Your assignment
The lines to copy are those in the records below that hold the word "collision".

Dataset items
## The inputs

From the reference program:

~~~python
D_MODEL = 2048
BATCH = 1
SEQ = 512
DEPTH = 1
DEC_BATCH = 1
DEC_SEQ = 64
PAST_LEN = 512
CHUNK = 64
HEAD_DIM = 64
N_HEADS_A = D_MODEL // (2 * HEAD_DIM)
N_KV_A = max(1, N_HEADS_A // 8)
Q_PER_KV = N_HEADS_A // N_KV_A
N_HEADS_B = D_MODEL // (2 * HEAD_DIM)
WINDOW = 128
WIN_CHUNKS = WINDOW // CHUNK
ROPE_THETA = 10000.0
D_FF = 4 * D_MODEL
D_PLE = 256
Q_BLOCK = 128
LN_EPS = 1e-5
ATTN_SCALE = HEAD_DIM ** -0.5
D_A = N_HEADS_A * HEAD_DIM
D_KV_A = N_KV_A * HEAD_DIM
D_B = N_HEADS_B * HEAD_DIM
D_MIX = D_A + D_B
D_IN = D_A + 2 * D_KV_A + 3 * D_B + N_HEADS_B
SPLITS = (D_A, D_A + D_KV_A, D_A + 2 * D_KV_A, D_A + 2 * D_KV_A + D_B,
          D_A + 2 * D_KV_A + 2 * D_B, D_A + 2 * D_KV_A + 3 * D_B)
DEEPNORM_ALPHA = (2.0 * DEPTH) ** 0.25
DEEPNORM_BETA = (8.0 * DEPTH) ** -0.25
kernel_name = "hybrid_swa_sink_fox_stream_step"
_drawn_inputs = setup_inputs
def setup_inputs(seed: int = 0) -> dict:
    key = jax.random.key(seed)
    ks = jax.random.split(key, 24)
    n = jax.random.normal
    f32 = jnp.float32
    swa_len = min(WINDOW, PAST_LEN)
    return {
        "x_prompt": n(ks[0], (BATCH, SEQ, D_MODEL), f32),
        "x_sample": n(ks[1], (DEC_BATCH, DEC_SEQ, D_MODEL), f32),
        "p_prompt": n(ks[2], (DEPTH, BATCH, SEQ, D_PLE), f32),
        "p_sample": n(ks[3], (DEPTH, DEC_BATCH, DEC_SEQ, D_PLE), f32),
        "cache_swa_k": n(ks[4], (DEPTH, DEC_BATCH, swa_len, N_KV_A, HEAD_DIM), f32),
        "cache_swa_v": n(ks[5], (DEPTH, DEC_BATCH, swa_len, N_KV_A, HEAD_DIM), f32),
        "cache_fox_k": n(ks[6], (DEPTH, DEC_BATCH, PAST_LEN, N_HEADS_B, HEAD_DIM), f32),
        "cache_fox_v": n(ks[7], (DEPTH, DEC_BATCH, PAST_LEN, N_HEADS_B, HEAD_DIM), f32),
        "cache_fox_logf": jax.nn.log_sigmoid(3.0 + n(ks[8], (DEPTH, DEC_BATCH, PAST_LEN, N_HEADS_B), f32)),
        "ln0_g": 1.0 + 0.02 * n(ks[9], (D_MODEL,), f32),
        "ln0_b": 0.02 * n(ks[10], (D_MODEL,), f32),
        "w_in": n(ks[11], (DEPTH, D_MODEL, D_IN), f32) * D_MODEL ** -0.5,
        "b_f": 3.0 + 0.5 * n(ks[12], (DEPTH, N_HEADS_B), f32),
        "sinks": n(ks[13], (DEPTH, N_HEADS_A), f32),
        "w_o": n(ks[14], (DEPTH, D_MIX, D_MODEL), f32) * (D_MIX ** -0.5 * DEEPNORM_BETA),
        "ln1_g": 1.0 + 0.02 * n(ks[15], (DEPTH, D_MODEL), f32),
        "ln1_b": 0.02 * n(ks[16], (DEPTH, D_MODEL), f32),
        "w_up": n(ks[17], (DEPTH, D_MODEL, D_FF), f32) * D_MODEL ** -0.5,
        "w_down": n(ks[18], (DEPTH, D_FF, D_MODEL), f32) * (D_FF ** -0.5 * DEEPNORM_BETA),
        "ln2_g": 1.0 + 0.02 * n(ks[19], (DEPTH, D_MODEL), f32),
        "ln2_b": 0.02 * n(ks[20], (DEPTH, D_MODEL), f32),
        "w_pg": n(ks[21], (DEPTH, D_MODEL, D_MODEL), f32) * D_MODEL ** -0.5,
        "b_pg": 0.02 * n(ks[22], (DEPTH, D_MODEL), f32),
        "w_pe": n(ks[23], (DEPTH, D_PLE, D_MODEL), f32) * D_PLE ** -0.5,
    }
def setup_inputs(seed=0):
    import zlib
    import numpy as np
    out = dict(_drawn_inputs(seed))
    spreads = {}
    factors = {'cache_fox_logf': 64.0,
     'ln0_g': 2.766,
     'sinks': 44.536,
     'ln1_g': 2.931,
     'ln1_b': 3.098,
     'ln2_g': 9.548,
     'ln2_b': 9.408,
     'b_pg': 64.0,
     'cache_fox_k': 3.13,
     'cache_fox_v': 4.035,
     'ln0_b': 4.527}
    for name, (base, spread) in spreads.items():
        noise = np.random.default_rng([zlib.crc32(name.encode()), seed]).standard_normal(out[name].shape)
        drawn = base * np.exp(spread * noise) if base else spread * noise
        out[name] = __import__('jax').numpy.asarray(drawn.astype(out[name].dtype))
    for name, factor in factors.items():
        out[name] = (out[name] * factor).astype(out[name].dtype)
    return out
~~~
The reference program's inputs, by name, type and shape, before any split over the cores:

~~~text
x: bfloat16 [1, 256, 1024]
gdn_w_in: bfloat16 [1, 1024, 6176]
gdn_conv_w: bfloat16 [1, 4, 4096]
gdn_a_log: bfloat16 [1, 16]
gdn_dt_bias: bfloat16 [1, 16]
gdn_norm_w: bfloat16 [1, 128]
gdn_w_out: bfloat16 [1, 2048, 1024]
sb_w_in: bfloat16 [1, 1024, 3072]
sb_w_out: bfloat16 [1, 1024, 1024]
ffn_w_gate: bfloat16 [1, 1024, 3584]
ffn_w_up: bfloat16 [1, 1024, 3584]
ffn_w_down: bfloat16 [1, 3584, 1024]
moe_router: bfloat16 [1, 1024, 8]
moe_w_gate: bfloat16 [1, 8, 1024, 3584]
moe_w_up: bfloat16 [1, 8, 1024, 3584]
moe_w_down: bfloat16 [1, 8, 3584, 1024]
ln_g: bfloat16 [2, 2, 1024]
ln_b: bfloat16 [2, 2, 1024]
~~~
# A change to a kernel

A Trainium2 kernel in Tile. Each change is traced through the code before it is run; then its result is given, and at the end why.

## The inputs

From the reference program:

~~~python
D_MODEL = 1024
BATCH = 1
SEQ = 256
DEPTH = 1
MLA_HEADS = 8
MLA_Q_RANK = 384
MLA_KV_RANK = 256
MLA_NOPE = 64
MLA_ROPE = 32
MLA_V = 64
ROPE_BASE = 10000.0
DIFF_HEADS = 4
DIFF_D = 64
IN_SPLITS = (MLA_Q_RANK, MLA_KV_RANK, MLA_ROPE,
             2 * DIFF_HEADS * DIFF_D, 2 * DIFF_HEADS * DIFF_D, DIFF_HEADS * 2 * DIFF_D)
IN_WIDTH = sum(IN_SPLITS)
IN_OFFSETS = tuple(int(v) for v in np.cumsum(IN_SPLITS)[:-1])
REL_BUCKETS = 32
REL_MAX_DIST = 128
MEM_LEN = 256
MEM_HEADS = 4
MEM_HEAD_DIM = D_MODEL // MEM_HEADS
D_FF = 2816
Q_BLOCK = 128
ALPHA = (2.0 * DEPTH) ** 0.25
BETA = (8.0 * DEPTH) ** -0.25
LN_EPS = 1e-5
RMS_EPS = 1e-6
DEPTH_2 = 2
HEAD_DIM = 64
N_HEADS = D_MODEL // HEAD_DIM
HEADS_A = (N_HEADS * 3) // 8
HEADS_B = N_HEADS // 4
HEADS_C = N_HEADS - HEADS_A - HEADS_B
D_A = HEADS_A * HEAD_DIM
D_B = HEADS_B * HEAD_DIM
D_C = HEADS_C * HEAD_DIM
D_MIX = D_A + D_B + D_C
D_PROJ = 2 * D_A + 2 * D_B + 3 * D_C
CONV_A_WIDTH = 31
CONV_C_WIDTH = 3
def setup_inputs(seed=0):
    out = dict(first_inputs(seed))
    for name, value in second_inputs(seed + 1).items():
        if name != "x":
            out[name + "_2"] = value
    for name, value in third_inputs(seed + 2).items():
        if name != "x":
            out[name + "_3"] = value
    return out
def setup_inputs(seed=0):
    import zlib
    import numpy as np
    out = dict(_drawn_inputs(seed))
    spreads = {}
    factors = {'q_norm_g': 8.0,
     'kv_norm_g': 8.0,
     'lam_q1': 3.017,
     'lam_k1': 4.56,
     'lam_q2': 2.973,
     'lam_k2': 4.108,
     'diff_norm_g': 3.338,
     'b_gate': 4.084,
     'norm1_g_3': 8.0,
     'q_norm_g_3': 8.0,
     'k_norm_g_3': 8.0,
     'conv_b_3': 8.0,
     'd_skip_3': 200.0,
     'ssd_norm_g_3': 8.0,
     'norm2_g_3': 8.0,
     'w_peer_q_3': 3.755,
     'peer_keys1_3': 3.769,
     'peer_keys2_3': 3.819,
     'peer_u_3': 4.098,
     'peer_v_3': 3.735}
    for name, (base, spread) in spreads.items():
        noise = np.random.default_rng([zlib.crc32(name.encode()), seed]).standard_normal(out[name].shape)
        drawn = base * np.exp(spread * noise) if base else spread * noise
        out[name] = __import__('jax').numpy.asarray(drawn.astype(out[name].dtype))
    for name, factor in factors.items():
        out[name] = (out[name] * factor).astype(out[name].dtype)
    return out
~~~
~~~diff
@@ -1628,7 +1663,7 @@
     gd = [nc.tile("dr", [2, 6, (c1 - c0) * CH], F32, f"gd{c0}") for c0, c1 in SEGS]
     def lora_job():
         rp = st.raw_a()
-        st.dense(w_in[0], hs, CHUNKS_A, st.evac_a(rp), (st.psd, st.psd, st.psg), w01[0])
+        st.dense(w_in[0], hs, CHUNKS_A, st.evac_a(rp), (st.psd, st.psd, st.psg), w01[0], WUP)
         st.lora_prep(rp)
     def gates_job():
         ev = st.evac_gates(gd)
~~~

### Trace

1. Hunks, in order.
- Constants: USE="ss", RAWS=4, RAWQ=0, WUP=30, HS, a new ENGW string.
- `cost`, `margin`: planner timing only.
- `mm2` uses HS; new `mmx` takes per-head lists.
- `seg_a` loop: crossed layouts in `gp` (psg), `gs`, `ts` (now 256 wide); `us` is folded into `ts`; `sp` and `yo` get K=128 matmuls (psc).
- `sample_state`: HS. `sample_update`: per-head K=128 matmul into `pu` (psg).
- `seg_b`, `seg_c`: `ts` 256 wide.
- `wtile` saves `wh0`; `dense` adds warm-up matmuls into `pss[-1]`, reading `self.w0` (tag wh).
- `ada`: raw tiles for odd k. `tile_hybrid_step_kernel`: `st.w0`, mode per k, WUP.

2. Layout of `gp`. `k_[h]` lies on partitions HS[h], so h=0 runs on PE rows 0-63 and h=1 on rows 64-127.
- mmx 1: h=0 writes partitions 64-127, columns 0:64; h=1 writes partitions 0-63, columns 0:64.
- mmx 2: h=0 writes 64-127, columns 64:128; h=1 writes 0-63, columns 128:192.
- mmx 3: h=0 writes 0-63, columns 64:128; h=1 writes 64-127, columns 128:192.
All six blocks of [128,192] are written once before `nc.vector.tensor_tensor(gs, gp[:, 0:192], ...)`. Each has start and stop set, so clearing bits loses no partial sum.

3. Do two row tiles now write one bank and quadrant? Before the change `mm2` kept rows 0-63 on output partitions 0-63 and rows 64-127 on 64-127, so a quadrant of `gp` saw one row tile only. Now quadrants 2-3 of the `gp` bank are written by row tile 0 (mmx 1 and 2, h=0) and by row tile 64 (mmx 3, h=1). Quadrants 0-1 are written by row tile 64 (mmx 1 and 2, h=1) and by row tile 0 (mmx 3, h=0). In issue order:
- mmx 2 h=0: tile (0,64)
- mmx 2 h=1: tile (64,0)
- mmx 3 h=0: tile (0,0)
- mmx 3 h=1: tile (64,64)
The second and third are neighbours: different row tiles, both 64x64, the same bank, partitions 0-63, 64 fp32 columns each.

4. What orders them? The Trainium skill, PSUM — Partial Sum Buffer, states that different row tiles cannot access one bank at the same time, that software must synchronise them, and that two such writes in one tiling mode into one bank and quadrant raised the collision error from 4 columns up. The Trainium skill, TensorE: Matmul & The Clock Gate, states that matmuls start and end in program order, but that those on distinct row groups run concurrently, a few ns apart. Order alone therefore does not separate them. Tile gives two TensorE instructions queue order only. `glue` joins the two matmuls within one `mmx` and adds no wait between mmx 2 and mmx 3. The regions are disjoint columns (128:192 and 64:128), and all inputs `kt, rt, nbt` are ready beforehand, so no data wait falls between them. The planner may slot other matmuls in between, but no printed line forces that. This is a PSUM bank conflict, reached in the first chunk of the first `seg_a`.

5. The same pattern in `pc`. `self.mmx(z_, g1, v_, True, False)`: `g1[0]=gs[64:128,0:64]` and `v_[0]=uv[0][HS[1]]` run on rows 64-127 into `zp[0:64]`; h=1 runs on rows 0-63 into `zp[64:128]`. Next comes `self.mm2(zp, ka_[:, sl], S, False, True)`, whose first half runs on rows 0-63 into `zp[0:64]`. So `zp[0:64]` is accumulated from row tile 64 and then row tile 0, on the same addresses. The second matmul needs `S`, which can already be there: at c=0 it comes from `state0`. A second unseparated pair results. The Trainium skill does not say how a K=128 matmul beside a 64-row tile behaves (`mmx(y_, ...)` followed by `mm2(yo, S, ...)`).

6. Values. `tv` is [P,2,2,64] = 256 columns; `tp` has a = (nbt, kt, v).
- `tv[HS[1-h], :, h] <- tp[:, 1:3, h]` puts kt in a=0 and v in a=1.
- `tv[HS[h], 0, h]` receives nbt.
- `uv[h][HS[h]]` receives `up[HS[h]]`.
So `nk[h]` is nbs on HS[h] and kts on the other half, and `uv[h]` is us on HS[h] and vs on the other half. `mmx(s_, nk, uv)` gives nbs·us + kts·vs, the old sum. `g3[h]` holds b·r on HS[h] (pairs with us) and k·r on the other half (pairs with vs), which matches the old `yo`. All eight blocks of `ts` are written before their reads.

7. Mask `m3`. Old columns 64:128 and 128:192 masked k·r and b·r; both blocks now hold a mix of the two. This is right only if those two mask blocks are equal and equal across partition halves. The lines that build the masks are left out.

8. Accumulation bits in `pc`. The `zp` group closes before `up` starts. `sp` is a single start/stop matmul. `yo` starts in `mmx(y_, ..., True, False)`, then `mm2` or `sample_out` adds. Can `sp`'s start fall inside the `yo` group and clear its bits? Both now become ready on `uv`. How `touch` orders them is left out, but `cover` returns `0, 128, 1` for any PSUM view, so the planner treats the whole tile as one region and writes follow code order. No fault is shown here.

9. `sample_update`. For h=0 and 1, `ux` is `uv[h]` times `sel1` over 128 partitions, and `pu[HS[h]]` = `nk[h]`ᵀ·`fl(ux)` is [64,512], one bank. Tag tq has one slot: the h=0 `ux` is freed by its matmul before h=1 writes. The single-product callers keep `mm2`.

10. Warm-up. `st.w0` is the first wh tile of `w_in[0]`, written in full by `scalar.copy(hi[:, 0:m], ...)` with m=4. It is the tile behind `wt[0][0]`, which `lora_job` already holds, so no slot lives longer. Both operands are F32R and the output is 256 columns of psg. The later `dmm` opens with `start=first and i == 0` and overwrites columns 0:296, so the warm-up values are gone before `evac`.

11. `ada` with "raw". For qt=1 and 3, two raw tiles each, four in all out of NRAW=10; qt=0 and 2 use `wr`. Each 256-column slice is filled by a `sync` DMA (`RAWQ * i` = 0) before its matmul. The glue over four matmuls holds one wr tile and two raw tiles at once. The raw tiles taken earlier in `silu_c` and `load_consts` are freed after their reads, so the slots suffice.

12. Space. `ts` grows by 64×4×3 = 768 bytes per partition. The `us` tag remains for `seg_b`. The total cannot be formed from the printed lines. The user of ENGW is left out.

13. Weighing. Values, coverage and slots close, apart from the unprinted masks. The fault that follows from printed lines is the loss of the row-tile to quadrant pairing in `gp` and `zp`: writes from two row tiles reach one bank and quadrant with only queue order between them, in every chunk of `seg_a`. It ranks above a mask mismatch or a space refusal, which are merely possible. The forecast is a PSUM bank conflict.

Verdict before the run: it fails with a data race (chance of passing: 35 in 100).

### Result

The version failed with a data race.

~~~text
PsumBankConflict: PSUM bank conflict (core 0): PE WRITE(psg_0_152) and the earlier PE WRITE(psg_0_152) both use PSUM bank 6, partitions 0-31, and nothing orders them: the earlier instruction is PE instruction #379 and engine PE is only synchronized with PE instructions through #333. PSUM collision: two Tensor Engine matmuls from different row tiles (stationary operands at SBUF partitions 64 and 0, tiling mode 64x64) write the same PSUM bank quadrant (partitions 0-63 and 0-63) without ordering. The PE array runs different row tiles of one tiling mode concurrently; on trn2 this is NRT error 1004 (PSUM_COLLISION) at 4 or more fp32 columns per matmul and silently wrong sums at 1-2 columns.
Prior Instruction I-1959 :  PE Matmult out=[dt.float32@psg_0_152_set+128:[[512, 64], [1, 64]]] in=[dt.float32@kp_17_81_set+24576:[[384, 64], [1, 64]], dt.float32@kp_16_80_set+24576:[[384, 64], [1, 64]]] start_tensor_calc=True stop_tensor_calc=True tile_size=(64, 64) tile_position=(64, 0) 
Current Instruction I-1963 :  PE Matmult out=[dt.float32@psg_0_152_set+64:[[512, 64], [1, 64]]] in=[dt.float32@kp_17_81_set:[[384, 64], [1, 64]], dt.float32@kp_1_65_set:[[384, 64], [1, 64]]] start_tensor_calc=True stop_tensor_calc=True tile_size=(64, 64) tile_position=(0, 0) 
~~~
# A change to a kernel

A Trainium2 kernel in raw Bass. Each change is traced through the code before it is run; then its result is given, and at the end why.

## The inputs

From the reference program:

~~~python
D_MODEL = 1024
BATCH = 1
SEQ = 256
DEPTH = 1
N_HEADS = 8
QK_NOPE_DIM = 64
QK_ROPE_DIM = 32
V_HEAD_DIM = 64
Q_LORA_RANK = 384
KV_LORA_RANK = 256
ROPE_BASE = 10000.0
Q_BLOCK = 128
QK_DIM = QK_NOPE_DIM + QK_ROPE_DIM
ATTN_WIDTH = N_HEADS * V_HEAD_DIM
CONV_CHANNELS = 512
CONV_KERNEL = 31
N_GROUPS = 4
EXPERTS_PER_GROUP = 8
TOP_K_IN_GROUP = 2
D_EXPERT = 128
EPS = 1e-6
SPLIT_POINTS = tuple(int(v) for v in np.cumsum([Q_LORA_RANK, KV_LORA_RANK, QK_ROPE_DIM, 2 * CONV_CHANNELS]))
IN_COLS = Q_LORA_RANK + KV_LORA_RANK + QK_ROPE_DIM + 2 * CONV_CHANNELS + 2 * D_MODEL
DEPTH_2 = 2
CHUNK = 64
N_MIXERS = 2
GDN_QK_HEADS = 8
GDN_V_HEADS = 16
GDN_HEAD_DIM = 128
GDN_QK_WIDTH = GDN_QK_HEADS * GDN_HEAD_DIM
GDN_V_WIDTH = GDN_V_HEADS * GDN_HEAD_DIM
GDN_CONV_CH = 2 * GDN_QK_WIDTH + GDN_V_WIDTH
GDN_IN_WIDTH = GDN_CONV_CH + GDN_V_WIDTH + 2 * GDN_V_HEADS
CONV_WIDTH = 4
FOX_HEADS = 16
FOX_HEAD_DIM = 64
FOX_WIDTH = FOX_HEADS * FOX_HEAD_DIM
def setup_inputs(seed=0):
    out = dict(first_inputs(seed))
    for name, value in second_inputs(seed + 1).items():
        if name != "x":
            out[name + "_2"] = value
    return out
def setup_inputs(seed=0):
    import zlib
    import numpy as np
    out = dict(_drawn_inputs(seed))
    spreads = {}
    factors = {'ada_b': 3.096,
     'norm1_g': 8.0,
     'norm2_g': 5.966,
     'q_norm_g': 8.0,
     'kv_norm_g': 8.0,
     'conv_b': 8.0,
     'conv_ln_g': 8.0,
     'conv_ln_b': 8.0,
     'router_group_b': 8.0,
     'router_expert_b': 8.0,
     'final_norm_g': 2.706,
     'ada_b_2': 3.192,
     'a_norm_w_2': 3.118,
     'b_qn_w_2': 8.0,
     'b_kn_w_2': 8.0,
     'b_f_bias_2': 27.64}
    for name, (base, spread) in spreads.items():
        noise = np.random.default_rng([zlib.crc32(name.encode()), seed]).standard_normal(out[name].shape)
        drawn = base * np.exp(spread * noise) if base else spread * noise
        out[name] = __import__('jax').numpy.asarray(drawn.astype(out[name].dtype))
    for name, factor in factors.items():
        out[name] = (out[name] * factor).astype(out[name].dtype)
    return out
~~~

Answer for the task
4. What orders them? The Trainium skill, PSUM — Partial Sum Buffer, states that different row tiles cannot access one bank at the same time, that software must synchronise them, and that two such writes in one tiling mode into one bank and quadrant raised the collision error from 4 columns up. The Trainium skill, TensorE: Matmul & The Clock Gate, states that matmuls start and end in program order, but that those on distinct row groups run concurrently, a few ns apart. Order alone therefore does not separate them. Tile gives two TensorE instructions queue order only. `glue` joins the two matmuls within one `mmx` and adds no wait between mmx 2 and mmx 3. The regions are disjoint columns (128:192 and 64:128), and all inputs `kt, rt, nbt` are ready beforehand, so no data wait falls between them. The planner may slot other matmuls in between, but no printed line forces that. This is a PSUM bank conflict, reached in the first chunk of the first `seg_a`.
PsumBankConflict: PSUM bank conflict (core 0): PE WRITE(psg_0_152) and the earlier PE WRITE(psg_0_152) both use PSUM bank 6, partitions 0-31, and nothing orders them: the earlier instruction is PE instruction #379 and engine PE is only synchronized with PE instructions through #333. PSUM collision: two Tensor Engine matmuls from different row tiles (stationary operands at SBUF partitions 64 and 0, tiling mode 64x64) write the same PSUM bank quadrant (partitions 0-63 and 0-63) without ordering. The PE array runs different row tiles of one tiling mode concurrently; on trn2 this is NRT error 1004 (PSUM_COLLISION) at 4 or more fp32 columns per matmul and silently wrong sums at 1-2 columns.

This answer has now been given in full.